(Saved entries)
+++
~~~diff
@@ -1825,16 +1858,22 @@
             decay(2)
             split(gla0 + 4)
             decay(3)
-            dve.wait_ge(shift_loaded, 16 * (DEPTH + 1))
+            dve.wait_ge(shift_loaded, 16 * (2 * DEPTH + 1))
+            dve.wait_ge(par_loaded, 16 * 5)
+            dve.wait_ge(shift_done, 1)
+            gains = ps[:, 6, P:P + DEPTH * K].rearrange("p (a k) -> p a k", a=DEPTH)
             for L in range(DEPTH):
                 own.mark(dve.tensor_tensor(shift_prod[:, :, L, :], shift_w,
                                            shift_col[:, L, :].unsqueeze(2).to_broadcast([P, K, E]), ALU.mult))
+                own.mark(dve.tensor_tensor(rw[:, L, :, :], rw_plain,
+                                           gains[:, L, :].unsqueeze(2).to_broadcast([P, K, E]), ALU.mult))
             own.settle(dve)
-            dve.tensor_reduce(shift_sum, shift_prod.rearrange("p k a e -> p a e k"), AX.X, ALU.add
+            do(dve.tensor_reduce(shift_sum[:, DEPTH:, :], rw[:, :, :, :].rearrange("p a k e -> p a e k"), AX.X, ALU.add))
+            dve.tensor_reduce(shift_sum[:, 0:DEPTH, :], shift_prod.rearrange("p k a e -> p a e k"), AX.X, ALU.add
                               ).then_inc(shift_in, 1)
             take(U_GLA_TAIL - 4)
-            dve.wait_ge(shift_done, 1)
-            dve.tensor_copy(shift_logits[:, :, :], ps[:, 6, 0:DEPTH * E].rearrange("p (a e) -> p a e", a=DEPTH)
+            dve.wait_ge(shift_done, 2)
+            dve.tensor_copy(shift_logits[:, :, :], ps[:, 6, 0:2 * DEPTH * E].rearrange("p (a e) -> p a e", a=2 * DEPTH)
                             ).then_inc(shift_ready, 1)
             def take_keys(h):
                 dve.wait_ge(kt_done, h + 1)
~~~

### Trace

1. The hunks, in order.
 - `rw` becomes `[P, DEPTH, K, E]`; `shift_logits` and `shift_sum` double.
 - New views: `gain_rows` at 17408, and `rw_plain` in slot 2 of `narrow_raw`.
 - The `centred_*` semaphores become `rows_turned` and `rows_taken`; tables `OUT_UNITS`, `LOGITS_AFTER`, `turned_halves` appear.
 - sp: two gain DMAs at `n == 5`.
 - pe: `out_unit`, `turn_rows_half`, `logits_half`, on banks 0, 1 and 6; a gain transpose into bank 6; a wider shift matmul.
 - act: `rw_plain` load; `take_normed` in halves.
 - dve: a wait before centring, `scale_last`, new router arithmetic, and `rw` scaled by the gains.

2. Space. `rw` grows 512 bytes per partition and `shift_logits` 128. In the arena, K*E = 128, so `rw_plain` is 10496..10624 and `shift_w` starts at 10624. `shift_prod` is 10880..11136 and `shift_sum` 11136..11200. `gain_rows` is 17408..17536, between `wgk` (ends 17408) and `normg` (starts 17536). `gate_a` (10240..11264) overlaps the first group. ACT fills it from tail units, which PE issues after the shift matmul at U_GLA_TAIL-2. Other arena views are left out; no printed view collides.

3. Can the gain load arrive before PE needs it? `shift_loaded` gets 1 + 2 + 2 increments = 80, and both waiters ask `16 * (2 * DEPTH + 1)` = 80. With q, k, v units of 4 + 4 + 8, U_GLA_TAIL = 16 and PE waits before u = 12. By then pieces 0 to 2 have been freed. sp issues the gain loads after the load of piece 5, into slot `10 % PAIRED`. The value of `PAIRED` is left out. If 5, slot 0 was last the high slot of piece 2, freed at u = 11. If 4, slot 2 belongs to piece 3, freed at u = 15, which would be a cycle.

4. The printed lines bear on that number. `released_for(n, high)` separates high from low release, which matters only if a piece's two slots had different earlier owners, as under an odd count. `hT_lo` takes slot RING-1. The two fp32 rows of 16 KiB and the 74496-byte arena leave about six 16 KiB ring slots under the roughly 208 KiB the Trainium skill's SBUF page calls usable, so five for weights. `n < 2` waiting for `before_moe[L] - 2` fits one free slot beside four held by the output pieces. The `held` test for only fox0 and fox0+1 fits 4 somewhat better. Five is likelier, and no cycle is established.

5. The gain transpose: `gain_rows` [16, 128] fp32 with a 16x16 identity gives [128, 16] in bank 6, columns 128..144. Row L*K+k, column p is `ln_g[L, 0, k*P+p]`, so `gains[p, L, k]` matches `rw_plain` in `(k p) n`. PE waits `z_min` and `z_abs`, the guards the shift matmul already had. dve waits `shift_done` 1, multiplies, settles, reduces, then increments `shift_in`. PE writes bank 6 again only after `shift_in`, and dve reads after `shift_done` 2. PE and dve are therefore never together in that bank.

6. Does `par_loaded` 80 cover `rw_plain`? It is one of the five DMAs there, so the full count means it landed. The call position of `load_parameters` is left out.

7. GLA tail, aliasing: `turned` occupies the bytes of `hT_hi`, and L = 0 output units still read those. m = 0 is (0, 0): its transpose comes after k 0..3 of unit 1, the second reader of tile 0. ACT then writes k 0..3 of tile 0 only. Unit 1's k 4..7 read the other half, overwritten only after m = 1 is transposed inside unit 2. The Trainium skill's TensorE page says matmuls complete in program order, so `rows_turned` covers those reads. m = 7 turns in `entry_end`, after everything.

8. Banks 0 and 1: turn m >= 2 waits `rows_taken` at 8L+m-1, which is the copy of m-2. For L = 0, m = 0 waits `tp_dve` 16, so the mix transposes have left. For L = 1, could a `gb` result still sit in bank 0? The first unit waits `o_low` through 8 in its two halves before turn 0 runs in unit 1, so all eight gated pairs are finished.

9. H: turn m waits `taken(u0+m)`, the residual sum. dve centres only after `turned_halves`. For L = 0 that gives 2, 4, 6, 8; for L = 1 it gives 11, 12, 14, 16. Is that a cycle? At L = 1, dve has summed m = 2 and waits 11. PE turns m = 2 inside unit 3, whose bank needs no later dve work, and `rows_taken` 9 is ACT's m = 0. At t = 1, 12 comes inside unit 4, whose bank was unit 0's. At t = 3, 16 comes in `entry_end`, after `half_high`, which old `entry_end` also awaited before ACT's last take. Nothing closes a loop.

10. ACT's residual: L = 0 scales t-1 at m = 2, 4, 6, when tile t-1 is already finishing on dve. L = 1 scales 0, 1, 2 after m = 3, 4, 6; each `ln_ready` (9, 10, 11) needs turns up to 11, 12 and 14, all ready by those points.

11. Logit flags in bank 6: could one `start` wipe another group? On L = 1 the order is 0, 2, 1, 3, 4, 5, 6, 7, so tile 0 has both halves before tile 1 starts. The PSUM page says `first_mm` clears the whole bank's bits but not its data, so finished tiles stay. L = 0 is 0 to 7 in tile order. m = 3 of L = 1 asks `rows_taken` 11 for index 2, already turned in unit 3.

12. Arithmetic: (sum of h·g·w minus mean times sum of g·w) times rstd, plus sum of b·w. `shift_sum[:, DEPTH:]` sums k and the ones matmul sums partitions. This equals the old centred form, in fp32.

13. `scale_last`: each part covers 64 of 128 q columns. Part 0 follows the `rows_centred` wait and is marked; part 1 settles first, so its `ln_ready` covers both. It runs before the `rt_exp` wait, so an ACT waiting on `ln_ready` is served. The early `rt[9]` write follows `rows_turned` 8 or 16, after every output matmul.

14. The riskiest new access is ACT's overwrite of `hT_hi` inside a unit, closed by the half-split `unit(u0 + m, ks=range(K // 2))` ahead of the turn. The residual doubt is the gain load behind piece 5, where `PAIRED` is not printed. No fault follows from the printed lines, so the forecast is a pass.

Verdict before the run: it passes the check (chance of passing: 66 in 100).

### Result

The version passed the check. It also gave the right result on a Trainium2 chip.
+++
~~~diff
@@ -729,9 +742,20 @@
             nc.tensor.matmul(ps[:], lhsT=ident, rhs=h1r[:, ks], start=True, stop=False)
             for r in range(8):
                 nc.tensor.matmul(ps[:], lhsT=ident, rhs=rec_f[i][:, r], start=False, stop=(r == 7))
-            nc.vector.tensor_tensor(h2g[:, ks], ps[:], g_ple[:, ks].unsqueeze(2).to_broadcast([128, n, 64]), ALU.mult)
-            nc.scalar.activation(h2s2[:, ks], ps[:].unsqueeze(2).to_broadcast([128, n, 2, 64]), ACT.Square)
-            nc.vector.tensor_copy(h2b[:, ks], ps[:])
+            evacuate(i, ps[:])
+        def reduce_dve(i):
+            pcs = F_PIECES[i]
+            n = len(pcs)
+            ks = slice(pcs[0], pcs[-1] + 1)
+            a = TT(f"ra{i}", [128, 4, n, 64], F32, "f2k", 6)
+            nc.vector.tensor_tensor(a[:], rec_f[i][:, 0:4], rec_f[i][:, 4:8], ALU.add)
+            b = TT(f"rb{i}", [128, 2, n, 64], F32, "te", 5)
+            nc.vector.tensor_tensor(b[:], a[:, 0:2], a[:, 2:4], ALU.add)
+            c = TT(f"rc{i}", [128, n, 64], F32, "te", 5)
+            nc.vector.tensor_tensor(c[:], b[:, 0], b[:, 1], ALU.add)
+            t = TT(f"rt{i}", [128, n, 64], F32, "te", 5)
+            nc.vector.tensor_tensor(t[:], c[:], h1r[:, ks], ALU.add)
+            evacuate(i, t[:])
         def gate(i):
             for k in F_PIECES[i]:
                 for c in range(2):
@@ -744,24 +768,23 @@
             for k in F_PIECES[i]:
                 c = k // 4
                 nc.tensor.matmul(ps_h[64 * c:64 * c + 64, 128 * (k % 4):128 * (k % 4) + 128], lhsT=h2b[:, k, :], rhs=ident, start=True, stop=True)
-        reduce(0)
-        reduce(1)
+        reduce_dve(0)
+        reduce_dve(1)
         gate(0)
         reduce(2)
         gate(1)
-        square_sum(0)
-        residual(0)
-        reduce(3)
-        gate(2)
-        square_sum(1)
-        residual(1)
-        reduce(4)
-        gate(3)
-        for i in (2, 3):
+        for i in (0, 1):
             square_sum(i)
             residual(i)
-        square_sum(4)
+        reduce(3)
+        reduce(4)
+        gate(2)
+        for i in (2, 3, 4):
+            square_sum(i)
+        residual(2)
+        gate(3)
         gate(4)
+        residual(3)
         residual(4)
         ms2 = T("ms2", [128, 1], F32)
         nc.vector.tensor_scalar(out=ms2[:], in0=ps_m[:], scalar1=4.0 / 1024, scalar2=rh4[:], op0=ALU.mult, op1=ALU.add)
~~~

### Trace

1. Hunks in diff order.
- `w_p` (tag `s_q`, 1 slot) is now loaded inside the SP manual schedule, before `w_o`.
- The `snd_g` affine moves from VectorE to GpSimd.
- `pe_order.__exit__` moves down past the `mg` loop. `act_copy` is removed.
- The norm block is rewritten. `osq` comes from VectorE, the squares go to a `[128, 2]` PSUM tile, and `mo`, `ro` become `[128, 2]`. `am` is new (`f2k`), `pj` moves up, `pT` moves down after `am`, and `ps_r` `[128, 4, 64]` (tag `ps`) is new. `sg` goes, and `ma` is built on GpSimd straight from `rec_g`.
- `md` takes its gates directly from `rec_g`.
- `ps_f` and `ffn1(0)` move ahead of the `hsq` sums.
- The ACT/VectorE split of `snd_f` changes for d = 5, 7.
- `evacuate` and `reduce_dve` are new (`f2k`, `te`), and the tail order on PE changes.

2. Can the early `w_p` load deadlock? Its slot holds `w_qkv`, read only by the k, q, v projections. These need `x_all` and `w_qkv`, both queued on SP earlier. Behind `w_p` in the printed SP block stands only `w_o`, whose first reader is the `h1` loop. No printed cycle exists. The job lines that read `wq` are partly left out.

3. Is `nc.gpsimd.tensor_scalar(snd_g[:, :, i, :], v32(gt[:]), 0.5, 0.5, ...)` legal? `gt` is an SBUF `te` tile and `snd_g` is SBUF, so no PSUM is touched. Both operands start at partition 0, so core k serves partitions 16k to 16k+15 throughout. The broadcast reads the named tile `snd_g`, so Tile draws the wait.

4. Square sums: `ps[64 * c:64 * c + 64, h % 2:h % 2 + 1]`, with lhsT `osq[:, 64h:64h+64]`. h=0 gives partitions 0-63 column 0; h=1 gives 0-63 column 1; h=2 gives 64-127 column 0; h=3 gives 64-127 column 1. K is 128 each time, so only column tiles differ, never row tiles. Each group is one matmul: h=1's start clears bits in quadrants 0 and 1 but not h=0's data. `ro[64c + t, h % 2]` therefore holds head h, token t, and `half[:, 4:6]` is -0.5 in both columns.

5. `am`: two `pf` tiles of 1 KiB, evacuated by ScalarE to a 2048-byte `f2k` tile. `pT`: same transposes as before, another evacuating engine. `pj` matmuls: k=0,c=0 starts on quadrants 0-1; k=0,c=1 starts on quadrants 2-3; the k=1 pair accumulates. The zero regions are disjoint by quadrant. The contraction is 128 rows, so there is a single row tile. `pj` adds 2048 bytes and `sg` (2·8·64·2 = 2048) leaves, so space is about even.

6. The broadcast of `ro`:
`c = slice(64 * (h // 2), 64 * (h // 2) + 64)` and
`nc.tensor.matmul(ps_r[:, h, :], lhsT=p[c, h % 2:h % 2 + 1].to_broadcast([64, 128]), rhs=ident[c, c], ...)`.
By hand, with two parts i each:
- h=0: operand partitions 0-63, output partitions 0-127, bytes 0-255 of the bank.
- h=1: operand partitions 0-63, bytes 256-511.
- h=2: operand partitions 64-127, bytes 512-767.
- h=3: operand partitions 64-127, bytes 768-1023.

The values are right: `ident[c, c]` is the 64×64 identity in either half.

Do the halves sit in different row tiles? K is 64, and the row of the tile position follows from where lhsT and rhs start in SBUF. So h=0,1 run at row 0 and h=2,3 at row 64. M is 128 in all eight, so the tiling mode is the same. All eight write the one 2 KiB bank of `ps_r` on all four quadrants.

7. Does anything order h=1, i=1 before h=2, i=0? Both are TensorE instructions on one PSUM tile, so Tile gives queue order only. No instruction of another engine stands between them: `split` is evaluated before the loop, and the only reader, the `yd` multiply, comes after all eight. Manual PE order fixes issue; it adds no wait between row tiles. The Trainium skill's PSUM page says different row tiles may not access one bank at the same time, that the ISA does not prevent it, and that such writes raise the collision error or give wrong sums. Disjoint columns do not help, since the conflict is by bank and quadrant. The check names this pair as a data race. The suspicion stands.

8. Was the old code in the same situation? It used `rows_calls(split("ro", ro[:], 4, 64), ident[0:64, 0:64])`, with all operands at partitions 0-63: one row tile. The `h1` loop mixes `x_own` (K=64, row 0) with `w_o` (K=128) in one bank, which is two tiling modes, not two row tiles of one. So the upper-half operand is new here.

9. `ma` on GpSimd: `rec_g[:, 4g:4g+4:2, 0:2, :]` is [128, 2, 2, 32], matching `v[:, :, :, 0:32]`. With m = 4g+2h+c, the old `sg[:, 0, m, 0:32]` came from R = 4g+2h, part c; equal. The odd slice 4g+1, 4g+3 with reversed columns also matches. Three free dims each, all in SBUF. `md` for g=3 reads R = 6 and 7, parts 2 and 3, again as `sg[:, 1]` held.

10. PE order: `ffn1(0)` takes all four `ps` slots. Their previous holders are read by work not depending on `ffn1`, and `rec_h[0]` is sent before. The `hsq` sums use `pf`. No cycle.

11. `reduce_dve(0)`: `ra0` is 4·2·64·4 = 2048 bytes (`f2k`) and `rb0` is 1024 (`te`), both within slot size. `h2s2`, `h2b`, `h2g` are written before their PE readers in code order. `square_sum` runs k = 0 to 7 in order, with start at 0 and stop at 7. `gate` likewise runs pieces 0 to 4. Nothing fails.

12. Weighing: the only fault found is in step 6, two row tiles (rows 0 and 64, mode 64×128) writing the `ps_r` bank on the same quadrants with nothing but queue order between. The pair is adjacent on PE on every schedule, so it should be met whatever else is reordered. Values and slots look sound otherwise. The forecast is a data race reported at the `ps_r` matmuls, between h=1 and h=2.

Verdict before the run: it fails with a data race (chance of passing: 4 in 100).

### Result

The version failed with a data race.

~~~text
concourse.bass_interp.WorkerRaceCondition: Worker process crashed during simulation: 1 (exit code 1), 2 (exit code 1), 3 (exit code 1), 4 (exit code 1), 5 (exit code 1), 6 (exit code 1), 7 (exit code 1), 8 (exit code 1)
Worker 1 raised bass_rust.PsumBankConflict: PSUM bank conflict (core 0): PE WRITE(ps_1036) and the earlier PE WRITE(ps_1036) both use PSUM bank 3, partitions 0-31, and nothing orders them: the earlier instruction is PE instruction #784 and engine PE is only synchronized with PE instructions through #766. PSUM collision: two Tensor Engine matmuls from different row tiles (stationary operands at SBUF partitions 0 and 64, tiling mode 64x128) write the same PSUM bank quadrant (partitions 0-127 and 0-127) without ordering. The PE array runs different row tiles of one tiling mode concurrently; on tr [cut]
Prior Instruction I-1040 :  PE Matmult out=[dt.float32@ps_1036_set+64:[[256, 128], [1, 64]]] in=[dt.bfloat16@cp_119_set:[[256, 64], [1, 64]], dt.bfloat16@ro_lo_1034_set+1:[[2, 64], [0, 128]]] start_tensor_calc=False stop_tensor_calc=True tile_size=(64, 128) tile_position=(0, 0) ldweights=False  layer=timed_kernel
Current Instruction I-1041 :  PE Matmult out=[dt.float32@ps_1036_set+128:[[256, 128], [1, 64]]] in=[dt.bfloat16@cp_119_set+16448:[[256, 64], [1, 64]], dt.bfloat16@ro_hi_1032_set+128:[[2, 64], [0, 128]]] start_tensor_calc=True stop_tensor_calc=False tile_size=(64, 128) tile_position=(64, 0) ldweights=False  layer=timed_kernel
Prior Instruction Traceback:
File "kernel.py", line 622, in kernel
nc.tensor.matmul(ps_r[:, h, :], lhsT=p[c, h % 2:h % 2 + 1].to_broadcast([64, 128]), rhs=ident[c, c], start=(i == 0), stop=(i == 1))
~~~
+++
**ACTIVITY:** Extract every line of the records above that contains the word "still".

**EXERCISE ANSWER:**
7. GLA tail, aliasing: `turned` occupies the bytes of `hT_hi`, and L = 0 output units still read those. m = 0 is (0, 0): its transpose comes after k 0..3 of unit 1, the second reader of tile 0. ACT then writes k 0..3 of tile 0 only. Unit 1's k 4..7 read the other half, overwritten only after m = 1 is transposed inside unit 2. The Trainium skill's TensorE page says matmuls complete in program order, so `rows_turned` covers those reads. m = 7 turns in `entry_end`, after everything.
8. Banks 0 and 1: turn m >= 2 waits `rows_taken` at 8L+m-1, which is the copy of m-2. For L = 0, m = 0 waits `tp_dve` 16, so the mix transposes have left. For L = 1, could a `gb` result still sit in bank 0? The first unit waits `o_low` through 8 in its two halves before turn 0 runs in unit 1, so all eight gated pairs are finished.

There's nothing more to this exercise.